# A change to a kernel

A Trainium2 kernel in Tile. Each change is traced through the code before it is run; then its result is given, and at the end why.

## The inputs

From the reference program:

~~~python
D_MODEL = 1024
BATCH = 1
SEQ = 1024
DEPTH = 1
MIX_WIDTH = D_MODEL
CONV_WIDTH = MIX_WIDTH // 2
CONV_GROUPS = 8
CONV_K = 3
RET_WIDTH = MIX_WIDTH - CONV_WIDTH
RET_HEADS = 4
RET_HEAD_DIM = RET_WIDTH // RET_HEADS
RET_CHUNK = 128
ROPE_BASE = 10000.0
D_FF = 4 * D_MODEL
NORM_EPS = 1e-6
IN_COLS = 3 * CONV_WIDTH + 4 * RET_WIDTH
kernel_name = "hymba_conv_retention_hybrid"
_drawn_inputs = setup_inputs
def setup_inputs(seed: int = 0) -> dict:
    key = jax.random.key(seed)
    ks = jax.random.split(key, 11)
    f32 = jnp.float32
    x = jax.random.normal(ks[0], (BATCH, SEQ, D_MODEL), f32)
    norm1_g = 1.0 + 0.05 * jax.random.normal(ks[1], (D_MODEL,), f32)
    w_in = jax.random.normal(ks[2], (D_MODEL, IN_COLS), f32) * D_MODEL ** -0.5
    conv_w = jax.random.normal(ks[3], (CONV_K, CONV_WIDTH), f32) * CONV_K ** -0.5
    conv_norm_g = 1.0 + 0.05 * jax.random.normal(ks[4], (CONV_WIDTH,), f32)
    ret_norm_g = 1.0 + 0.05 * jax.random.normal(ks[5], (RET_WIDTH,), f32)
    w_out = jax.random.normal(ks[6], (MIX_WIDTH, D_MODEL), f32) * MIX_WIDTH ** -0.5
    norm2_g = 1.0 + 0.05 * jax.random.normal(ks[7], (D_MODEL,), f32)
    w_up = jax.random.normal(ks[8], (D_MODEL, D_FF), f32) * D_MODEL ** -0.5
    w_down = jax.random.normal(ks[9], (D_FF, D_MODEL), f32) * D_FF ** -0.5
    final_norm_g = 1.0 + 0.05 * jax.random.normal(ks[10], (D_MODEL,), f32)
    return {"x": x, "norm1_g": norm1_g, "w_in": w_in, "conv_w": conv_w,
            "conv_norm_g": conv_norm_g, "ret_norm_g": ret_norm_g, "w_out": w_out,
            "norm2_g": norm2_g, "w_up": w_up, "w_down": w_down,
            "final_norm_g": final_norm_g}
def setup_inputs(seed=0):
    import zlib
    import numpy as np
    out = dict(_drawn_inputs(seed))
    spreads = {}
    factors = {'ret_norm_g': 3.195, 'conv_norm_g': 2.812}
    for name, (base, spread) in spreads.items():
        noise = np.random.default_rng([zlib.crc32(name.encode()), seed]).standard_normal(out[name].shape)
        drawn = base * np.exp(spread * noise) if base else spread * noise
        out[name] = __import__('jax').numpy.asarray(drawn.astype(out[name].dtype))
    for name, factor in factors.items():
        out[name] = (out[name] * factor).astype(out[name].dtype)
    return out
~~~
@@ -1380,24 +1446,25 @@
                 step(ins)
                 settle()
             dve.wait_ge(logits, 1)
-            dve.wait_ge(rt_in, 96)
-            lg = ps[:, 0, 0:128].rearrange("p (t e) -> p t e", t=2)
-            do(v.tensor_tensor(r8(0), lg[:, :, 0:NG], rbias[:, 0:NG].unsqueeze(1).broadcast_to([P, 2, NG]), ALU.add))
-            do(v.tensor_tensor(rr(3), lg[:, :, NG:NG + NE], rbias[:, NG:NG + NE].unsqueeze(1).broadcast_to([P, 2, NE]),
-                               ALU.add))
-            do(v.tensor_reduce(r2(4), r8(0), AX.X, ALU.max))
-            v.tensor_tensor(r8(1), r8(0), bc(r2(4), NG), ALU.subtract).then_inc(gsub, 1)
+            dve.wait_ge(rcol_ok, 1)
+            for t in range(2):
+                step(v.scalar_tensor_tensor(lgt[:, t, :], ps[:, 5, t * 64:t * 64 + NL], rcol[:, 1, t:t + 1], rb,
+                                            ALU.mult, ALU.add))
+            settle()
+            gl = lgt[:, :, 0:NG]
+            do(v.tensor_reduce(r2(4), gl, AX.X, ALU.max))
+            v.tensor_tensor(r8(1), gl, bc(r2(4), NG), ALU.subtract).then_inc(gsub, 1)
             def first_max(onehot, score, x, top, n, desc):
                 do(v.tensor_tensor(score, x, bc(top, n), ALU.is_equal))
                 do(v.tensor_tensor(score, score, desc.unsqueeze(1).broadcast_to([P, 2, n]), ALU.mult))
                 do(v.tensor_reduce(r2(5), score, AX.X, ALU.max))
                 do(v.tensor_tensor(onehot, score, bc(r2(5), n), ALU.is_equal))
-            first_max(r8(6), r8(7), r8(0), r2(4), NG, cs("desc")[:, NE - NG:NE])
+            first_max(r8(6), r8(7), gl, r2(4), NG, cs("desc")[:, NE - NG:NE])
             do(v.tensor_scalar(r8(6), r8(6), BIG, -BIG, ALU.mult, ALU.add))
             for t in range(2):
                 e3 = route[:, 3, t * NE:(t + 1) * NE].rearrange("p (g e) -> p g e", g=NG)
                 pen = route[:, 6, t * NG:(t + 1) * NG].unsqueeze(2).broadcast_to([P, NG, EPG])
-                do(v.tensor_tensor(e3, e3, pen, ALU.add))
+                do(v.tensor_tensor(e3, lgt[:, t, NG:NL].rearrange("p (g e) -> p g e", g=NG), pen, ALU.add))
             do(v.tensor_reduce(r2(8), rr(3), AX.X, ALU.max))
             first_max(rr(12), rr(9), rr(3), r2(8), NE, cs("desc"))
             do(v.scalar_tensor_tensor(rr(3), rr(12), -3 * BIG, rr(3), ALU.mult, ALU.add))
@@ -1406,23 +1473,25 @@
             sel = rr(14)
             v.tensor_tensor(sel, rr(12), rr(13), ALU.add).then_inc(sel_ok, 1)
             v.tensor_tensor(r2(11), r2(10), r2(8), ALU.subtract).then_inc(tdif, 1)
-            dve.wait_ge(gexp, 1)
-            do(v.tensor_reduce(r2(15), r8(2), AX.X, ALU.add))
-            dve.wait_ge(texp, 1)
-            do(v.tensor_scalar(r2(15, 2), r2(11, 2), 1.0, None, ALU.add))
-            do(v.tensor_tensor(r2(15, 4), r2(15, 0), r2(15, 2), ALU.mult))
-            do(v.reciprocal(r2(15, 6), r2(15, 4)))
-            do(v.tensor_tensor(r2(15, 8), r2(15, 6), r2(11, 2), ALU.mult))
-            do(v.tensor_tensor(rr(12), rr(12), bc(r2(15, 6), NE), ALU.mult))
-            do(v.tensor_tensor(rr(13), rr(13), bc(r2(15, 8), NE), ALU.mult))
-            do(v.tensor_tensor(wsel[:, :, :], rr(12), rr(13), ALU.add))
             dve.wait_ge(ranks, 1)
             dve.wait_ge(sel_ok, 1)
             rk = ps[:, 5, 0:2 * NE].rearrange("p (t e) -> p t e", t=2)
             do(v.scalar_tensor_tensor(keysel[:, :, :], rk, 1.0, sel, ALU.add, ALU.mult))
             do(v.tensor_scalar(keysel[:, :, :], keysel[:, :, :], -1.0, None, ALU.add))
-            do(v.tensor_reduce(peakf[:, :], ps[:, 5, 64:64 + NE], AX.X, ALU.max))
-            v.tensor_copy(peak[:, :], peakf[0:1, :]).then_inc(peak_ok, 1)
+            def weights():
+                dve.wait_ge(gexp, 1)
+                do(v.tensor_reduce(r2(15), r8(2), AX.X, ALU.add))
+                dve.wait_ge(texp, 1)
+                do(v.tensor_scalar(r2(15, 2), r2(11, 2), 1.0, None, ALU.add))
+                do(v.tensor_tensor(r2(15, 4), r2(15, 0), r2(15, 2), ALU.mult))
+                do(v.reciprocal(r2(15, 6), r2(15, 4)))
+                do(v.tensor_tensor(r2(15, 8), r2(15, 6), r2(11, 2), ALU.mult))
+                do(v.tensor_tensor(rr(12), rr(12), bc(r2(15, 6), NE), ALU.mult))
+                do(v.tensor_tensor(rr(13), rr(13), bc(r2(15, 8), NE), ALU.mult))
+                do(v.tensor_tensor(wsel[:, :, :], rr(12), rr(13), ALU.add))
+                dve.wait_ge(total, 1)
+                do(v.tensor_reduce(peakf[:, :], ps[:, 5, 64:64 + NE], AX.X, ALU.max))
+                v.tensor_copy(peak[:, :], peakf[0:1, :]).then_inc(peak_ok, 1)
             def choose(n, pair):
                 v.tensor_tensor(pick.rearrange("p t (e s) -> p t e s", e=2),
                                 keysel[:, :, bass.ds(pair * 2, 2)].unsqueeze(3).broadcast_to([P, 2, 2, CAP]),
++++++++
The required output is every line above from the one with "out[name] = (out[name]" down to the one with "e3, pen, ALU.add))", restated word for word, ends included.

        out[name] = (out[name] * factor).astype(out[name].dtype)
    return out
~~~
@@ -1380,24 +1446,25 @@
                 step(ins)
                 settle()
             dve.wait_ge(logits, 1)
-            dve.wait_ge(rt_in, 96)
-            lg = ps[:, 0, 0:128].rearrange("p (t e) -> p t e", t=2)
-            do(v.tensor_tensor(r8(0), lg[:, :, 0:NG], rbias[:, 0:NG].unsqueeze(1).broadcast_to([P, 2, NG]), ALU.add))
-            do(v.tensor_tensor(rr(3), lg[:, :, NG:NG + NE], rbias[:, NG:NG + NE].unsqueeze(1).broadcast_to([P, 2, NE]),
-                               ALU.add))
-            do(v.tensor_reduce(r2(4), r8(0), AX.X, ALU.max))
-            v.tensor_tensor(r8(1), r8(0), bc(r2(4), NG), ALU.subtract).then_inc(gsub, 1)
+            dve.wait_ge(rcol_ok, 1)
+            for t in range(2):
+                step(v.scalar_tensor_tensor(lgt[:, t, :], ps[:, 5, t * 64:t * 64 + NL], rcol[:, 1, t:t + 1], rb,
+                                            ALU.mult, ALU.add))
+            settle()
+            gl = lgt[:, :, 0:NG]
+            do(v.tensor_reduce(r2(4), gl, AX.X, ALU.max))
+            v.tensor_tensor(r8(1), gl, bc(r2(4), NG), ALU.subtract).then_inc(gsub, 1)
             def first_max(onehot, score, x, top, n, desc):
                 do(v.tensor_tensor(score, x, bc(top, n), ALU.is_equal))
                 do(v.tensor_tensor(score, score, desc.unsqueeze(1).broadcast_to([P, 2, n]), ALU.mult))
                 do(v.tensor_reduce(r2(5), score, AX.X, ALU.max))
                 do(v.tensor_tensor(onehot, score, bc(r2(5), n), ALU.is_equal))
-            first_max(r8(6), r8(7), r8(0), r2(4), NG, cs("desc")[:, NE - NG:NE])
+            first_max(r8(6), r8(7), gl, r2(4), NG, cs("desc")[:, NE - NG:NE])
             do(v.tensor_scalar(r8(6), r8(6), BIG, -BIG, ALU.mult, ALU.add))
             for t in range(2):
                 e3 = route[:, 3, t * NE:(t + 1) * NE].rearrange("p (g e) -> p g e", g=NG)
                 pen = route[:, 6, t * NG:(t + 1) * NG].unsqueeze(2).broadcast_to([P, NG, EPG])
-                do(v.tensor_tensor(e3, e3, pen, ALU.add))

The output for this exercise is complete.